DATA SHOWN Block Start

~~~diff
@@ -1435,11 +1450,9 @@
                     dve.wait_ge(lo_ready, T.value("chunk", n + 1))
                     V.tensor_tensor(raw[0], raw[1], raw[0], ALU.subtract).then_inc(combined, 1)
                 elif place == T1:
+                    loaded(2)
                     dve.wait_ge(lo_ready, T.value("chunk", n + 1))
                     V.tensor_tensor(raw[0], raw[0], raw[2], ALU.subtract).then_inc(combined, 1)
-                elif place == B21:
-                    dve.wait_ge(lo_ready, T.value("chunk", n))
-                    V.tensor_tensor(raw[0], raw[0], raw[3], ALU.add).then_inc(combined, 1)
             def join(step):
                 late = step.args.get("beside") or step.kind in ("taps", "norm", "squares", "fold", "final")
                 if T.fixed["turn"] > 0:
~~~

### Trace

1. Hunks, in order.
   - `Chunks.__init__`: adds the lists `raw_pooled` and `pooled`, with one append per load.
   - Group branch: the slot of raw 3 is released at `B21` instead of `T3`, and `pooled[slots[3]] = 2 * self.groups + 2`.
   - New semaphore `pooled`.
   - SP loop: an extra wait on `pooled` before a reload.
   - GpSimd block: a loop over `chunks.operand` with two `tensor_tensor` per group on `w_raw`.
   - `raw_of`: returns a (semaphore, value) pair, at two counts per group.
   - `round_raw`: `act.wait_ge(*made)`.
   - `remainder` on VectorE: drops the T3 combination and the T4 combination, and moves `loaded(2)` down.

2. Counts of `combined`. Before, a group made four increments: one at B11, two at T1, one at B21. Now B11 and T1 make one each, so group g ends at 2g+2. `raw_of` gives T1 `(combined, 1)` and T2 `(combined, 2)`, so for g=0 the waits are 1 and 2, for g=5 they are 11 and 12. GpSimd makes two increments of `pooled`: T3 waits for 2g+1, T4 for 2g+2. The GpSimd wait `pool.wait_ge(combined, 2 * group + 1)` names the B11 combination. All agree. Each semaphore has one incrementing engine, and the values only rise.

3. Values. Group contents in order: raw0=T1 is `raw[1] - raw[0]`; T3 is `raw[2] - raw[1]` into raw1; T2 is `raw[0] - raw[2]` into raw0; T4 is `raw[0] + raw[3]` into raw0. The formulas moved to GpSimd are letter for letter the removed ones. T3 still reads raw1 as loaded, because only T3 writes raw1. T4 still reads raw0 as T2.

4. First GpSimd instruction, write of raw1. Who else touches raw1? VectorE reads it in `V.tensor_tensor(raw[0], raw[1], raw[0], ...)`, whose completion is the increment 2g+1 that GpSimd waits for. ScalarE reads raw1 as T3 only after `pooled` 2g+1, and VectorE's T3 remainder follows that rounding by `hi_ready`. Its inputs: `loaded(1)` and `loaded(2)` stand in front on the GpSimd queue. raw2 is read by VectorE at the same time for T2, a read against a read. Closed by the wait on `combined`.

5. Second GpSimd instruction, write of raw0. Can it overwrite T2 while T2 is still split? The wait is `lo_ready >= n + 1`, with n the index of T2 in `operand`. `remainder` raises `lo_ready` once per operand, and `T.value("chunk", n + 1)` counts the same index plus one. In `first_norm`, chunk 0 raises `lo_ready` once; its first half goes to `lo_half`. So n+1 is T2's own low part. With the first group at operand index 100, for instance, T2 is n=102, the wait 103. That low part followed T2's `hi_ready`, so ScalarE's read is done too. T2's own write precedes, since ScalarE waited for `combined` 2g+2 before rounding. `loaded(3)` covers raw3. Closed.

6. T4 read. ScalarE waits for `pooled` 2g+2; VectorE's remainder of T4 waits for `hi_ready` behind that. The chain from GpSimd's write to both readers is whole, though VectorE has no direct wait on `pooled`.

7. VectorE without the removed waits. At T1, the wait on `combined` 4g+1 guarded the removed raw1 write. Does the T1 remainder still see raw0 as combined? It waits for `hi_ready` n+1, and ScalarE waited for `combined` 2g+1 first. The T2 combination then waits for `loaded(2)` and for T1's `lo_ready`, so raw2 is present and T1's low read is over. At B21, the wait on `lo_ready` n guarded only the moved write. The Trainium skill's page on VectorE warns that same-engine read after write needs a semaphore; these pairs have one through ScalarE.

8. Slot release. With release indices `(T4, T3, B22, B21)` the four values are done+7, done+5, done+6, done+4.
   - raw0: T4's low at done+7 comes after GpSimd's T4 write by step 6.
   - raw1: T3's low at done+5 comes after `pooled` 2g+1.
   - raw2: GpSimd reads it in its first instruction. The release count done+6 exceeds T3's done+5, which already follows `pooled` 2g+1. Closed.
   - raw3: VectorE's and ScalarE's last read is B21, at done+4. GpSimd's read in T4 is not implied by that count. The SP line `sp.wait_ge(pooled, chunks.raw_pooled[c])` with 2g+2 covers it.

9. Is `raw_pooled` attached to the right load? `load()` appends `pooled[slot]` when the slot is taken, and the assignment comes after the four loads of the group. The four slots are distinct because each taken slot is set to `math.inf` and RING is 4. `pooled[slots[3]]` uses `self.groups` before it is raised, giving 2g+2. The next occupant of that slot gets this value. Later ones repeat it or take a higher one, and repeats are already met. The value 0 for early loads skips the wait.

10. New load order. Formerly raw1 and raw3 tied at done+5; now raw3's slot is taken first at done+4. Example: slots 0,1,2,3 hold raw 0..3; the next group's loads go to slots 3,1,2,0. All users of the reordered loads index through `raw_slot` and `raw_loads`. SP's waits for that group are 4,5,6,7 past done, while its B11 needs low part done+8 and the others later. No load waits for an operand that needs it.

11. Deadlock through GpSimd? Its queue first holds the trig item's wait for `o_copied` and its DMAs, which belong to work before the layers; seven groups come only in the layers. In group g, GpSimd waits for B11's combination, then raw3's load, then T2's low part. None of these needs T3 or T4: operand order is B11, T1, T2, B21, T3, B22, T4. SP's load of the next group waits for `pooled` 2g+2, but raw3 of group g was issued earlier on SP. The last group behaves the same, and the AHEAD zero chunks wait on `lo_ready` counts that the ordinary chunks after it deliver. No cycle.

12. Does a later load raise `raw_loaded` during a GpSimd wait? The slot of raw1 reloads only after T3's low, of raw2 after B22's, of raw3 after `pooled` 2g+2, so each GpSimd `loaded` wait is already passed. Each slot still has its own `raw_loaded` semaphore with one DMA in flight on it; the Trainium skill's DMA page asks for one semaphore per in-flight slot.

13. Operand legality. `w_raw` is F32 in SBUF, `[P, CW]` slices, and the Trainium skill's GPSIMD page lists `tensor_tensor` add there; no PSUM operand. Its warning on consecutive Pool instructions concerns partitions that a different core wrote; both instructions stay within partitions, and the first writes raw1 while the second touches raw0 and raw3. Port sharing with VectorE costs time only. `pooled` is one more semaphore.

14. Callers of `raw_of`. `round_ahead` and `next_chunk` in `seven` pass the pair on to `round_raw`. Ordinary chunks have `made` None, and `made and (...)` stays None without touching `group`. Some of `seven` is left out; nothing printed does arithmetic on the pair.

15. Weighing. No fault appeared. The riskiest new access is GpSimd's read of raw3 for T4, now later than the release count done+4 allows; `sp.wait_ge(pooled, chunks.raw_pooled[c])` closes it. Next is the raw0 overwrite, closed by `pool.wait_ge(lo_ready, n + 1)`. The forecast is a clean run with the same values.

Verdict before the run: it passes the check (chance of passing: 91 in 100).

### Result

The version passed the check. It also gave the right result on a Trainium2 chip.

DATA SHOWN Block End

PROMPT: The lines above, starting at the one with "- SP loop: an" and ending at the one with "4. First GpSimd", are the only ones to return, exactly as written.

PROBLEM SOLUTION:
   - SP loop: an extra wait on `pooled` before a reload.
   - GpSimd block: a loop over `chunks.operand` with two `tensor_tensor` per group on `w_raw`.
   - `raw_of`: returns a (semaphore, value) pair, at two counts per group.
   - `round_raw`: `act.wait_ge(*made)`.
   - `remainder` on VectorE: drops the T3 combination and the T4 combination, and moves `loaded(2)` down.

2. Counts of `combined`. Before, a group made four increments: one at B11, two at T1, one at B21. Now B11 and T1 make one each, so group g ends at 2g+2. `raw_of` gives T1 `(combined, 1)` and T2 `(combined, 2)`, so for g=0 the waits are 1 and 2, for g=5 they are 11 and 12. GpSimd makes two increments of `pooled`: T3 waits for 2g+1, T4 for 2g+2. The GpSimd wait `pool.wait_ge(combined, 2 * group + 1)` names the B11 combination. All agree. Each semaphore has one incrementing engine, and the values only rise.

3. Values. Group contents in order: raw0=T1 is `raw[1] - raw[0]`; T3 is `raw[2] - raw[1]` into raw1; T2 is `raw[0] - raw[2]` into raw0; T4 is `raw[0] + raw[3]` into raw0. The formulas moved to GpSimd are letter for letter the removed ones. T3 still reads raw1 as loaded, because only T3 writes raw1. T4 still reads raw0 as T2.

4. First GpSimd instruction, write of raw1. Who else touches raw1? VectorE reads it in `V.tensor_tensor(raw[0], raw[1], raw[0], ...)`, whose completion is the increment 2g+1 that GpSimd waits for. ScalarE reads raw1 as T3 only after `pooled` 2g+1, and VectorE's T3 remainder follows that rounding by `hi_ready`. Its inputs: `loaded(1)` and `loaded(2)` stand in front on the GpSimd queue. raw2 is read by VectorE at the same time for T2, a read against a read. Closed by the wait on `combined`.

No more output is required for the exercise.